BEGIN Records for the exercise
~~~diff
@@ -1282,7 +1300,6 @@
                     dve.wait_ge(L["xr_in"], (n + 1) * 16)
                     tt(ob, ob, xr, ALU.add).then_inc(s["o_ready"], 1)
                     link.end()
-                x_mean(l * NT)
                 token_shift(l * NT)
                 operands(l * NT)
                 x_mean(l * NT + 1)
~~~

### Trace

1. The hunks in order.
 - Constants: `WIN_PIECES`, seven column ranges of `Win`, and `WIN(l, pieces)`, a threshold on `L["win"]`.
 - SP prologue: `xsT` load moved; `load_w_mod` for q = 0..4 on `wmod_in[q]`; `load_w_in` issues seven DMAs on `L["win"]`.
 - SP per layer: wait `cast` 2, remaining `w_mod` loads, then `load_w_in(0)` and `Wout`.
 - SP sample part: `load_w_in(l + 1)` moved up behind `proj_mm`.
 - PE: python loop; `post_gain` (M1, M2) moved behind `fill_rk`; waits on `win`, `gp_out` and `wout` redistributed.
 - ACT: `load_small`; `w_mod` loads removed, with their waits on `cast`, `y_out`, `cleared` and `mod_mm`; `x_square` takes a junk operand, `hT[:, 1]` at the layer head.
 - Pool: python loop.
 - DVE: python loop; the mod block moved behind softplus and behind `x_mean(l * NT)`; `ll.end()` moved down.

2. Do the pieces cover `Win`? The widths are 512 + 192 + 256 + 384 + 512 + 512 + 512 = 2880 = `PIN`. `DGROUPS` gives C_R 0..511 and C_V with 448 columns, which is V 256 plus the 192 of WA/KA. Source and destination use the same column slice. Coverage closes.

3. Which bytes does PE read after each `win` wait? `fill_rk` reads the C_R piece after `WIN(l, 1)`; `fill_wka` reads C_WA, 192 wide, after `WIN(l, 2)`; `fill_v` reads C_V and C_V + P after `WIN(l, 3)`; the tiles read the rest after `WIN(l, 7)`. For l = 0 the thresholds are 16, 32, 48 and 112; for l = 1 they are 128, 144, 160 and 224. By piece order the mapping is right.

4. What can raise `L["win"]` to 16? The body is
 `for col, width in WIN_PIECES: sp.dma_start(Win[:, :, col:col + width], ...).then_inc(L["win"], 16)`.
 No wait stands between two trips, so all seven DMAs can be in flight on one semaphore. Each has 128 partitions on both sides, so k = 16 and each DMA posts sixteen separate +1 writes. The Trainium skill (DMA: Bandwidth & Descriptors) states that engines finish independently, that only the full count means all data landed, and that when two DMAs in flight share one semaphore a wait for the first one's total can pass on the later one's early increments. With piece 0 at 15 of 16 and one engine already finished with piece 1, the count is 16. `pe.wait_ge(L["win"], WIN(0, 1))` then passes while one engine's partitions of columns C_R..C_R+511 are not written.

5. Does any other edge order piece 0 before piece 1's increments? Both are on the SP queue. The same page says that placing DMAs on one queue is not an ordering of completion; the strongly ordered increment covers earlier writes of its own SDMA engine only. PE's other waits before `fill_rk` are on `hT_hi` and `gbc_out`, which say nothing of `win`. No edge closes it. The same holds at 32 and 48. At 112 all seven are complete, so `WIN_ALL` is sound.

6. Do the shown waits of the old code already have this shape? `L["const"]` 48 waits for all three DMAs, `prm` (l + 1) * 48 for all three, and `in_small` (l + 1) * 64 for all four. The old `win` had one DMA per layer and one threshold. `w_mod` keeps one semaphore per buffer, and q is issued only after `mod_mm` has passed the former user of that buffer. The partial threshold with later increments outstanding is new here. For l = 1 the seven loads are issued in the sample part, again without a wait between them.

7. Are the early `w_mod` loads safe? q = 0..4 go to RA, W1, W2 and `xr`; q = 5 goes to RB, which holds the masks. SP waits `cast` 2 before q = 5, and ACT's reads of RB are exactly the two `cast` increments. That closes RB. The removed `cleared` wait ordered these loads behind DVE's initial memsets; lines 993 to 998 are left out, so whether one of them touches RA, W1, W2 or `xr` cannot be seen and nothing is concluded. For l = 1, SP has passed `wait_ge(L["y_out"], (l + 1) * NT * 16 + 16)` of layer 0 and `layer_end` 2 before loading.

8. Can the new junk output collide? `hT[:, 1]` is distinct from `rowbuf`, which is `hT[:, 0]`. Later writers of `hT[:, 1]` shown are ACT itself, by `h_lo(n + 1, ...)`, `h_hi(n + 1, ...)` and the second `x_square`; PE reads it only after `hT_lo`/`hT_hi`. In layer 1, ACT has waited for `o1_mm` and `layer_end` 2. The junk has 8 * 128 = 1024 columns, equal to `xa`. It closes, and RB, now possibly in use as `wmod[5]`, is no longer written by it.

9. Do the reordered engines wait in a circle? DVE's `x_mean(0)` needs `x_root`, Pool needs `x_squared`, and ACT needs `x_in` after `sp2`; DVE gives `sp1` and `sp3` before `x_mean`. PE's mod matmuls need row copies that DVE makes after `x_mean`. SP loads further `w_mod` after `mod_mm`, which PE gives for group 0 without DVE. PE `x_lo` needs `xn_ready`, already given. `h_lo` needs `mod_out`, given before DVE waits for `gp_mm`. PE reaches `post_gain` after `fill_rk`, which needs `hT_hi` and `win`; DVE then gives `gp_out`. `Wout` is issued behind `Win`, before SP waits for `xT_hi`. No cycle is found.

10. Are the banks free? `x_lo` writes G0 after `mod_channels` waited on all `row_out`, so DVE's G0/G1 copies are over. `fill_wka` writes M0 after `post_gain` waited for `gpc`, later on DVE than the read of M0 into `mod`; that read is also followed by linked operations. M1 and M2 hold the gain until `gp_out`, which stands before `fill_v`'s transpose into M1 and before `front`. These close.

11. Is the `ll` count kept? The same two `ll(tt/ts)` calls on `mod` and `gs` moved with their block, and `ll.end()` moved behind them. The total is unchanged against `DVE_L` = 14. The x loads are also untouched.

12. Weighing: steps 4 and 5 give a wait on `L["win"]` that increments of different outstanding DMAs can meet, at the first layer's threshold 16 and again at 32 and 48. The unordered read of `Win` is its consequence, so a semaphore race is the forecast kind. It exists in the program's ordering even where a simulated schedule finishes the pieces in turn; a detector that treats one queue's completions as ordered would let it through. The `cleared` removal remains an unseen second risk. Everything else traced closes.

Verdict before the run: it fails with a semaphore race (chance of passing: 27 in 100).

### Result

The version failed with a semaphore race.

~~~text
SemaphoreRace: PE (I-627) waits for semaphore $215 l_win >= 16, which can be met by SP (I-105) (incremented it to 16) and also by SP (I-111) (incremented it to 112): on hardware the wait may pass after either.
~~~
END Records for the exercise
**Exercise goal:** Each entry above is to be quoted exactly.

**Result of this task:**
~~~diff
@@ -1282,7 +1300,6 @@
                     dve.wait_ge(L["xr_in"], (n + 1) * 16)
                     tt(ob, ob, xr, ALU.add).then_inc(s["o_ready"], 1)
                     link.end()
-                x_mean(l * NT)
                 token_shift(l * NT)
                 operands(l * NT)
                 x_mean(l * NT + 1)
~~~

### Trace

1. The hunks in order.
 - Constants: `WIN_PIECES`, seven column ranges of `Win`, and `WIN(l, pieces)`, a threshold on `L["win"]`.
 - SP prologue: `xsT` load moved; `load_w_mod` for q = 0..4 on `wmod_in[q]`; `load_w_in` issues seven DMAs on `L["win"]`.
 - SP per layer: wait `cast` 2, remaining `w_mod` loads, then `load_w_in(0)` and `Wout`.
 - SP sample part: `load_w_in(l + 1)` moved up behind `proj_mm`.
 - PE: python loop; `post_gain` (M1, M2) moved behind `fill_rk`; waits on `win`, `gp_out` and `wout` redistributed.
 - ACT: `load_small`; `w_mod` loads removed, with their waits on `cast`, `y_out`, `cleared` and `mod_mm`; `x_square` takes a junk operand, `hT[:, 1]` at the layer head.
 - Pool: python loop.
 - DVE: python loop; the mod block moved behind softplus and behind `x_mean(l * NT)`; `ll.end()` moved down.

2. Do the pieces cover `Win`? The widths are 512 + 192 + 256 + 384 + 512 + 512 + 512 = 2880 = `PIN`. `DGROUPS` gives C_R 0..511 and C_V with 448 columns, which is V 256 plus the 192 of WA/KA. Source and destination use the same column slice. Coverage closes.

3. Which bytes does PE read after each `win` wait? `fill_rk` reads the C_R piece after `WIN(l, 1)`; `fill_wka` reads C_WA, 192 wide, after `WIN(l, 2)`; `fill_v` reads C_V and C_V + P after `WIN(l, 3)`; the tiles read the rest after `WIN(l, 7)`. For l = 0 the thresholds are 16, 32, 48 and 112; for l = 1 they are 128, 144, 160 and 224. By piece order the mapping is right.

4. What can raise `L["win"]` to 16? The body is
 `for col, width in WIN_PIECES: sp.dma_start(Win[:, :, col:col + width], ...).then_inc(L["win"], 16)`.
 No wait stands between two trips, so all seven DMAs can be in flight on one semaphore. Each has 128 partitions on both sides, so k = 16 and each DMA posts sixteen separate +1 writes. The Trainium skill (DMA: Bandwidth & Descriptors) states that engines finish independently, that only the full count means all data landed, and that when two DMAs in flight share one semaphore a wait for the first one's total can pass on the later one's early increments. With piece 0 at 15 of 16 and one engine already finished with piece 1, the count is 16. `pe.wait_ge(L["win"], WIN(0, 1))` then passes while one engine's partitions of columns C_R..C_R+511 are not written.

5. Does any other edge order piece 0 before piece 1's increments? Both are on the SP queue. The same page says that placing DMAs on one queue is not an ordering of completion; the strongly ordered increment covers earlier writes of its own SDMA engine only. PE's other waits before `fill_rk` are on `hT_hi` and `gbc_out`, which say nothing of `win`. No edge closes it. The same holds at 32 and 48. At 112 all seven are complete, so `WIN_ALL` is sound.

6. Do the shown waits of the old code already have this shape? `L["const"]` 48 waits for all three DMAs, `prm` (l + 1) * 48 for all three, and `in_small` (l + 1) * 64 for all four. The old `win` had one DMA per layer and one threshold. `w_mod` keeps one semaphore per buffer, and q is issued only after `mod_mm` has passed the former user of that buffer. The partial threshold with later increments outstanding is new here. For l = 1 the seven loads are issued in the sample part, again without a wait between them.

7. Are the early `w_mod` loads safe? q = 0..4 go to RA, W1, W2 and `xr`; q = 5 goes to RB, which holds the masks. SP waits `cast` 2 before q = 5, and ACT's reads of RB are exactly the two `cast` increments. That closes RB. The removed `cleared` wait ordered these loads behind DVE's initial memsets; lines 993 to 998 are left out, so whether one of them touches RA, W1, W2 or `xr` cannot be seen and nothing is concluded. For l = 1, SP has passed `wait_ge(L["y_out"], (l + 1) * NT * 16 + 16)` of layer 0 and `layer_end` 2 before loading.

8. Can the new junk output collide? `hT[:, 1]` is distinct from `rowbuf`, which is `hT[:, 0]`. Later writers of `hT[:, 1]` shown are ACT itself, by `h_lo(n + 1, ...)`, `h_hi(n + 1, ...)` and the second `x_square`; PE reads it only after `hT_lo`/`hT_hi`. In layer 1, ACT has waited for `o1_mm` and `layer_end` 2. The junk has 8 * 128 = 1024 columns, equal to `xa`. It closes, and RB, now possibly in use as `wmod[5]`, is no longer written by it.

9. Do the reordered engines wait in a circle? DVE's `x_mean(0)` needs `x_root`, Pool needs `x_squared`, and ACT needs `x_in` after `sp2`; DVE gives `sp1` and `sp3` before `x_mean`. PE's mod matmuls need row copies that DVE makes after `x_mean`. SP loads further `w_mod` after `mod_mm`, which PE gives for group 0 without DVE. PE `x_lo` needs `xn_ready`, already given. `h_lo` needs `mod_out`, given before DVE waits for `gp_mm`. PE reaches `post_gain` after `fill_rk`, which needs `hT_hi` and `win`; DVE then gives `gp_out`. `Wout` is issued behind `Win`, before SP waits for `xT_hi`. No cycle is found.

10. Are the banks free? `x_lo` writes G0 after `mod_channels` waited on all `row_out`, so DVE's G0/G1 copies are over. `fill_wka` writes M0 after `post_gain` waited for `gpc`, later on DVE than the read of M0 into `mod`; that read is also followed by linked operations. M1 and M2 hold the gain until `gp_out`, which stands before `fill_v`'s transpose into M1 and before `front`. These close.

11. Is the `ll` count kept? The same two `ll(tt/ts)` calls on `mod` and `gs` moved with their block, and `ll.end()` moved behind them. The total is unchanged against `DVE_L` = 14. The x loads are also untouched.

12. Weighing: steps 4 and 5 give a wait on `L["win"]` that increments of different outstanding DMAs can meet, at the first layer's threshold 16 and again at 32 and 48. The unordered read of `Win` is its consequence, so a semaphore race is the forecast kind. It exists in the program's ordering even where a simulated schedule finishes the pieces in turn; a detector that treats one queue's completions as ordered would let it through. The `cleared` removal remains an unseen second risk. Everything else traced closes.

Verdict before the run: it fails with a semaphore race (chance of passing: 27 in 100).

### Result

The version failed with a semaphore race.

~~~text
SemaphoreRace: PE (I-627) waits for semaphore $215 l_win >= 16, which can be met by SP (I-105) (incremented it to 16) and also by SP (I-111) (incremented it to 112): on hardware the wait may pass after either.
~~~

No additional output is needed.